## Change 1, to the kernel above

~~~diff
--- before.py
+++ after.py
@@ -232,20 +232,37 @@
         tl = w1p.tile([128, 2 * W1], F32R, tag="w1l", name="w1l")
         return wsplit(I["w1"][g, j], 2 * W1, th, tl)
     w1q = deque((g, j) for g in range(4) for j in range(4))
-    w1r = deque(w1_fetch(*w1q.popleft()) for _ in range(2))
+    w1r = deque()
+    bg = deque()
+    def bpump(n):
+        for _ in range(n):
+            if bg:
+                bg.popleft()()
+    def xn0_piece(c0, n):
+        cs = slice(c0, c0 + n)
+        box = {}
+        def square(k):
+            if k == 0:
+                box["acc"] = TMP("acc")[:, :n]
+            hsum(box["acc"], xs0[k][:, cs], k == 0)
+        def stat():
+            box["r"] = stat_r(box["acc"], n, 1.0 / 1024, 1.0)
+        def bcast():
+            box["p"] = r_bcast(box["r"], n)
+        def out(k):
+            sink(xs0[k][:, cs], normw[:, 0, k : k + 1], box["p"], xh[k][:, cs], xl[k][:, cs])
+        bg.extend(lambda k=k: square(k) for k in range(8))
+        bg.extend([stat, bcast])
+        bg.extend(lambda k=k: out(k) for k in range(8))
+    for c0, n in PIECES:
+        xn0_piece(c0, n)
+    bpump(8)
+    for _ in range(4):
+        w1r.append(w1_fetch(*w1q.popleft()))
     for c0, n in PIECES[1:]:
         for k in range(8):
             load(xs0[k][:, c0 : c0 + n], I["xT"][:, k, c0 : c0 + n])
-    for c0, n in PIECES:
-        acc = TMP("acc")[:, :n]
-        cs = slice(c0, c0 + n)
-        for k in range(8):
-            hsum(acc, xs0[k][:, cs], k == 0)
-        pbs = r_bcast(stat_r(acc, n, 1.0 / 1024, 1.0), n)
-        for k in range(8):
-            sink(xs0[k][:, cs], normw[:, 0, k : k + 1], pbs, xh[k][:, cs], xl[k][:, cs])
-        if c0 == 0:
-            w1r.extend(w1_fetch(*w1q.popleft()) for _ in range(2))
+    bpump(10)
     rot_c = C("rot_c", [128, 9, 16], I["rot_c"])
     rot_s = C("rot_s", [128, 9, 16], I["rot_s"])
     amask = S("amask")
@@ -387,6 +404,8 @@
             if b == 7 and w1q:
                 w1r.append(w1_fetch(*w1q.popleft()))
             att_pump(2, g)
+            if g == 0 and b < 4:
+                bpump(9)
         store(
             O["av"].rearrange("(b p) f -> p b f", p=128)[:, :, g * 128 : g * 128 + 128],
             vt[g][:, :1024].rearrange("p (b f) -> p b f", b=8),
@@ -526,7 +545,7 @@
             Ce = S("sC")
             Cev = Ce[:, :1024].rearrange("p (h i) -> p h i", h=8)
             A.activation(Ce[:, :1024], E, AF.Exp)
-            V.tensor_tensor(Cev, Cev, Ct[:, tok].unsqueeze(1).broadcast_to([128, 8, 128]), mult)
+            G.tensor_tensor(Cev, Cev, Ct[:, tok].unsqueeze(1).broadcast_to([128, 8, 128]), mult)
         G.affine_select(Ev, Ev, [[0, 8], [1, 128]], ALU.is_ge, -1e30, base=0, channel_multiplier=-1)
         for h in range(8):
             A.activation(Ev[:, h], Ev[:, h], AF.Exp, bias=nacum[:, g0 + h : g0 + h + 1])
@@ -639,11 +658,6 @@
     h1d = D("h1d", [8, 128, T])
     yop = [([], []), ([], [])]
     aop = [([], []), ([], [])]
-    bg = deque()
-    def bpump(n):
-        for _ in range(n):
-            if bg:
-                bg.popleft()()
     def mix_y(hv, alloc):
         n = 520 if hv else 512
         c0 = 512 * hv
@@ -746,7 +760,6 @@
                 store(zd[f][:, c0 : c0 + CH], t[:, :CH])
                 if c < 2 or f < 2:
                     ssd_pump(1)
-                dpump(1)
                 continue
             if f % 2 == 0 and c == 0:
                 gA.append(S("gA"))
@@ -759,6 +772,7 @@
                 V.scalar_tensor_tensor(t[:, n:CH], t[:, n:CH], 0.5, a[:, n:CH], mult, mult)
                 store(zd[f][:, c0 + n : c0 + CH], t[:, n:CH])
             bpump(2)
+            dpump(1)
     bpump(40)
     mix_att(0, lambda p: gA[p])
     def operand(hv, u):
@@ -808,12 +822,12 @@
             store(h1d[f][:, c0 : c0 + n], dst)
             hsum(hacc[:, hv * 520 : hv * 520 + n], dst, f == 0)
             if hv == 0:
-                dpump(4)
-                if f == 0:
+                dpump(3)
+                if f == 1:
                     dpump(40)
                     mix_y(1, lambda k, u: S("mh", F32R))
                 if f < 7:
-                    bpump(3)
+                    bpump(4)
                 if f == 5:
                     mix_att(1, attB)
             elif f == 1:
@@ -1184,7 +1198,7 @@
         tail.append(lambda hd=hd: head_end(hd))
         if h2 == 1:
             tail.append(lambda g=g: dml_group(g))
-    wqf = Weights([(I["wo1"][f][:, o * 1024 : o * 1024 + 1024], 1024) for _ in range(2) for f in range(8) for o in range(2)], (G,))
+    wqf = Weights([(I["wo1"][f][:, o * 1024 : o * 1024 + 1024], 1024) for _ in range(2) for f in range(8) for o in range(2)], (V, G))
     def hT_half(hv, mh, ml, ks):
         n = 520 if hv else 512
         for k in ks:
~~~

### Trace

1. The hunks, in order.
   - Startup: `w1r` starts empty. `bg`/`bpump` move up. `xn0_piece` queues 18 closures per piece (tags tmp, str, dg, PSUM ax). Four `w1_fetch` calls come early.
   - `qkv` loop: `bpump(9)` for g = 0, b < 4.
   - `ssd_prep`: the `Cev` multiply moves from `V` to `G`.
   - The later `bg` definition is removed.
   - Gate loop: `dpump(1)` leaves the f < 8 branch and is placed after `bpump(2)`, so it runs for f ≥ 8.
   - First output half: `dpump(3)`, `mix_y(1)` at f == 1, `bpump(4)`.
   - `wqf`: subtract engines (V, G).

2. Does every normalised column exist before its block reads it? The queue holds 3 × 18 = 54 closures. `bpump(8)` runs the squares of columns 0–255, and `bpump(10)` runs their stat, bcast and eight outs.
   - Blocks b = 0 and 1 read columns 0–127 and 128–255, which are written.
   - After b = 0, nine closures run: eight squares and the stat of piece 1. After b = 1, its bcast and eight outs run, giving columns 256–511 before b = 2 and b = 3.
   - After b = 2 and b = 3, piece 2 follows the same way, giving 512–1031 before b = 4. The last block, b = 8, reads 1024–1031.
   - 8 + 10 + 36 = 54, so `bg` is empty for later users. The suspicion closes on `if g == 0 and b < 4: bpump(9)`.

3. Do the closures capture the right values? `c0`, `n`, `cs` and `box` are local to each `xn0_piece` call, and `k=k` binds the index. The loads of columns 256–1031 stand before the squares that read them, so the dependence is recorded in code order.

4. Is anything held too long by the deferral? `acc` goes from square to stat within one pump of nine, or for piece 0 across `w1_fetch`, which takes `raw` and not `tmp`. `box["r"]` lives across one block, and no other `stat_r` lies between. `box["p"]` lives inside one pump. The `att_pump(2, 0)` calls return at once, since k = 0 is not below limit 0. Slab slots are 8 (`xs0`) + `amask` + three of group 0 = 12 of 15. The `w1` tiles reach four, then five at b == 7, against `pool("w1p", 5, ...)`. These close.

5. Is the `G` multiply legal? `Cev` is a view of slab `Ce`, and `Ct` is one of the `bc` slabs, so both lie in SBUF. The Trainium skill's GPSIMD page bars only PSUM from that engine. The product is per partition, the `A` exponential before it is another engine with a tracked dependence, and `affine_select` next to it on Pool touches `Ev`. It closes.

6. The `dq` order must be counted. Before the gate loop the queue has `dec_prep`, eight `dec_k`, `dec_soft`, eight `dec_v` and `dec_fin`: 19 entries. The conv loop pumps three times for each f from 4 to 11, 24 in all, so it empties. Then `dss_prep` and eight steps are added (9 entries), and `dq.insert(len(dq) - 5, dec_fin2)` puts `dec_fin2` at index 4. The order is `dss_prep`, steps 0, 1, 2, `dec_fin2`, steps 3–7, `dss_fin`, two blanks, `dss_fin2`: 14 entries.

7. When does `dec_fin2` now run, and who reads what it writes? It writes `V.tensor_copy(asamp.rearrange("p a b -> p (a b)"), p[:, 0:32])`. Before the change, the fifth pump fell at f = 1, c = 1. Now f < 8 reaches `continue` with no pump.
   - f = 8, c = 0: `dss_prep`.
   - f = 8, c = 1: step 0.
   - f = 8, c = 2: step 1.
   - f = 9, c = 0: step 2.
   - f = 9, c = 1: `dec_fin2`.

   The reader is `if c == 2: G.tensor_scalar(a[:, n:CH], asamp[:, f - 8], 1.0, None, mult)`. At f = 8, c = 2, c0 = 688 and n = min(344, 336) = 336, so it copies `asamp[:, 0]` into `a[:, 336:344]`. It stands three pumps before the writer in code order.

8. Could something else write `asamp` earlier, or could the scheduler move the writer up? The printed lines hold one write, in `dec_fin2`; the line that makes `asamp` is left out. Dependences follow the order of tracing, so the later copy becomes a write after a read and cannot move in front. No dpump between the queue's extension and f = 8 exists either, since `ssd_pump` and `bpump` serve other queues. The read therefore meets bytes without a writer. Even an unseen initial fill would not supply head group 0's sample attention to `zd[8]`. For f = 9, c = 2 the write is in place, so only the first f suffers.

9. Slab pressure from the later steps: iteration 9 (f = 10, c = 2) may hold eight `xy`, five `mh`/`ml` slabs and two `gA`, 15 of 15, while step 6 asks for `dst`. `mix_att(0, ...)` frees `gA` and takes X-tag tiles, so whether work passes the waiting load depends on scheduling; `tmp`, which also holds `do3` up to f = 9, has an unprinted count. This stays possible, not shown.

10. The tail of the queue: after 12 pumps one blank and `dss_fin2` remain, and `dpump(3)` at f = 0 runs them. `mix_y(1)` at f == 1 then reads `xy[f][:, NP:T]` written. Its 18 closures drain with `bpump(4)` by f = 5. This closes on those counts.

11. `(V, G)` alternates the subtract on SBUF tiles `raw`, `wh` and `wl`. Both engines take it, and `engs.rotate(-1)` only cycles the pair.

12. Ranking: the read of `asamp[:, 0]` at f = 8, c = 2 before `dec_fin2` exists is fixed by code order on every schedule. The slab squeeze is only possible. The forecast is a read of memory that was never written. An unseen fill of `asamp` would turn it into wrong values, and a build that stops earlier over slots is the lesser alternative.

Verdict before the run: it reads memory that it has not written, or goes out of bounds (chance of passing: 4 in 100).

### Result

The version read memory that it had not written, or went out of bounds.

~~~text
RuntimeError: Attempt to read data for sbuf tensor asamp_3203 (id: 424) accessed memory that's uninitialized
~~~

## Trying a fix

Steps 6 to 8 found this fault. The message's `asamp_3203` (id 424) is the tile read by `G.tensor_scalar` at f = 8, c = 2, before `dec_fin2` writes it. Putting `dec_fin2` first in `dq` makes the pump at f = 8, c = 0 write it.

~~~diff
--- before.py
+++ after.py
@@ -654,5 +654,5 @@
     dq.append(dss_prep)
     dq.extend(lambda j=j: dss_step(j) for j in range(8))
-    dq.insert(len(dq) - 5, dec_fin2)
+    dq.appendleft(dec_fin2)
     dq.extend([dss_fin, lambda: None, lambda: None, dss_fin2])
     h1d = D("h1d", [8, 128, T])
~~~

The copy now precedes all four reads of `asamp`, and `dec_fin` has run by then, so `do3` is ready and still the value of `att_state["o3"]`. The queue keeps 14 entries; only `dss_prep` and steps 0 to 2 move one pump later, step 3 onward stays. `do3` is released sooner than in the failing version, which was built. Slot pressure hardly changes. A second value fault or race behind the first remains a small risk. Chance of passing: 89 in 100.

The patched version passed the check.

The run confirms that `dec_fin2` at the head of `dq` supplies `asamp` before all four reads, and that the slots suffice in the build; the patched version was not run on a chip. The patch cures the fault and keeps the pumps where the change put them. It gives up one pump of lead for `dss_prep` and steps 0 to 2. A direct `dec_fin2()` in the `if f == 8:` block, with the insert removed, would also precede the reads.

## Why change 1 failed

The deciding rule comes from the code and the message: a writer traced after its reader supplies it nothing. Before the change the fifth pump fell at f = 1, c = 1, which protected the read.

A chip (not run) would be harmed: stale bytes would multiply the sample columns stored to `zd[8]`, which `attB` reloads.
:::
# [WORK REQUIRED]
Among the lines above, which ones hold the string "fifth"? Show them.

# [TASK ANSWER]
7. When does `dec_fin2` now run, and who reads what it writes? It writes `V.tensor_copy(asamp.rearrange("p a b -> p (a b)"), p[:, 0:32])`. Before the change, the fifth pump fell at f = 1, c = 1. Now f < 8 reaches `continue` with no pump.
The deciding rule comes from the code and the message: a writer traced after its reader supplies it nothing. Before the change the fifth pump fell at f = 1, c = 1, which protected the read.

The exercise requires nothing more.